** Opening INFORMATION SUPPLIED block **
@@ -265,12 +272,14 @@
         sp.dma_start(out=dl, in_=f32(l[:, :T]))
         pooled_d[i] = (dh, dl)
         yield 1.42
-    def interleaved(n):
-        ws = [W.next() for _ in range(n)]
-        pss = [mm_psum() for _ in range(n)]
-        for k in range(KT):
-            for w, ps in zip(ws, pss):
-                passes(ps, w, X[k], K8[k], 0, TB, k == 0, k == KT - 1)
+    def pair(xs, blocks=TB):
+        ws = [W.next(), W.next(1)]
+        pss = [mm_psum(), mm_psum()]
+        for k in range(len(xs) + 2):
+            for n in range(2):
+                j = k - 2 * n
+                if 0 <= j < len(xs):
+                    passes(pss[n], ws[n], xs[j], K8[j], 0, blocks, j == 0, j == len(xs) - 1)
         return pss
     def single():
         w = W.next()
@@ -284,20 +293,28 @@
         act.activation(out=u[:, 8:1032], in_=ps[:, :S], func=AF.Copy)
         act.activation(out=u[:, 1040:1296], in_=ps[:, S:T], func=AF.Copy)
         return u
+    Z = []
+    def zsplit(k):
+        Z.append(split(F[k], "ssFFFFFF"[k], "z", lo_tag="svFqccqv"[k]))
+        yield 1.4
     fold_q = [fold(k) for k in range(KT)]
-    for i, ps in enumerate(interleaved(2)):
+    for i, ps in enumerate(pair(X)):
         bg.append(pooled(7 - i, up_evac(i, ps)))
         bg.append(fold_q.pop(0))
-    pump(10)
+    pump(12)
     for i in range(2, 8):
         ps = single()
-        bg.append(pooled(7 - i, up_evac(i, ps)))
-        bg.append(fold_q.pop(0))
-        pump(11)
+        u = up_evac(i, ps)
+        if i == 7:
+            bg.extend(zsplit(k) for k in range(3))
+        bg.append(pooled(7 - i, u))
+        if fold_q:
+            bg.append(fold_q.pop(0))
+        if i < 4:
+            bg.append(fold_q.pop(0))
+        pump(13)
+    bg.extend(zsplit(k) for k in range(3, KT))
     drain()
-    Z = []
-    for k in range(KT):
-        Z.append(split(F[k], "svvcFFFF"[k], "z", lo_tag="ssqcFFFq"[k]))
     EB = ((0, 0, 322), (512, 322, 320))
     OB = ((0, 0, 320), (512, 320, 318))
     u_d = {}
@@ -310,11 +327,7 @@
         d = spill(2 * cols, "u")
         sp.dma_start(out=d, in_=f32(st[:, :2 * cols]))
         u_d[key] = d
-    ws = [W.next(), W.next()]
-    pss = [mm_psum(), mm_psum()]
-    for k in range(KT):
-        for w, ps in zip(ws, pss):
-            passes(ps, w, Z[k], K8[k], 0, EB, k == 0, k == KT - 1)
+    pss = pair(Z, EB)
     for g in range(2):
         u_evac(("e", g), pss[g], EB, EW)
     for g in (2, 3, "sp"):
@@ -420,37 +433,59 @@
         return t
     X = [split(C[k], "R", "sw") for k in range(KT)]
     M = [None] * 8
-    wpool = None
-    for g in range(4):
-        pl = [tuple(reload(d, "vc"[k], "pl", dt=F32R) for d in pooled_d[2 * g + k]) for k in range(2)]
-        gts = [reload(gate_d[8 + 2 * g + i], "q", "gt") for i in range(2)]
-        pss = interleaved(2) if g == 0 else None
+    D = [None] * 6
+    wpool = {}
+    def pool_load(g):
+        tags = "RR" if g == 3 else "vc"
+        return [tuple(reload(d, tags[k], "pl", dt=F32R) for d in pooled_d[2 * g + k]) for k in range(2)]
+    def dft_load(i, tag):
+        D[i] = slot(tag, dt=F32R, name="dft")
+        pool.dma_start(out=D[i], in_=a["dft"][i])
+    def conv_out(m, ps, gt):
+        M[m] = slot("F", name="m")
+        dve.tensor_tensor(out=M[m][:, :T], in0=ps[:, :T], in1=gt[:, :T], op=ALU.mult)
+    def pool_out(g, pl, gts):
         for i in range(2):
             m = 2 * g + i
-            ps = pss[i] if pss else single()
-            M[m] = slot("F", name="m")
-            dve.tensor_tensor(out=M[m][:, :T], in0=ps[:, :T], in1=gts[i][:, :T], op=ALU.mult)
** Closing INFORMATION SUPPLIED block **
§ **WORK ITEM**: Return only the number of lines in the data above that include the word "else".

§ **WRITTEN ANSWER**: 3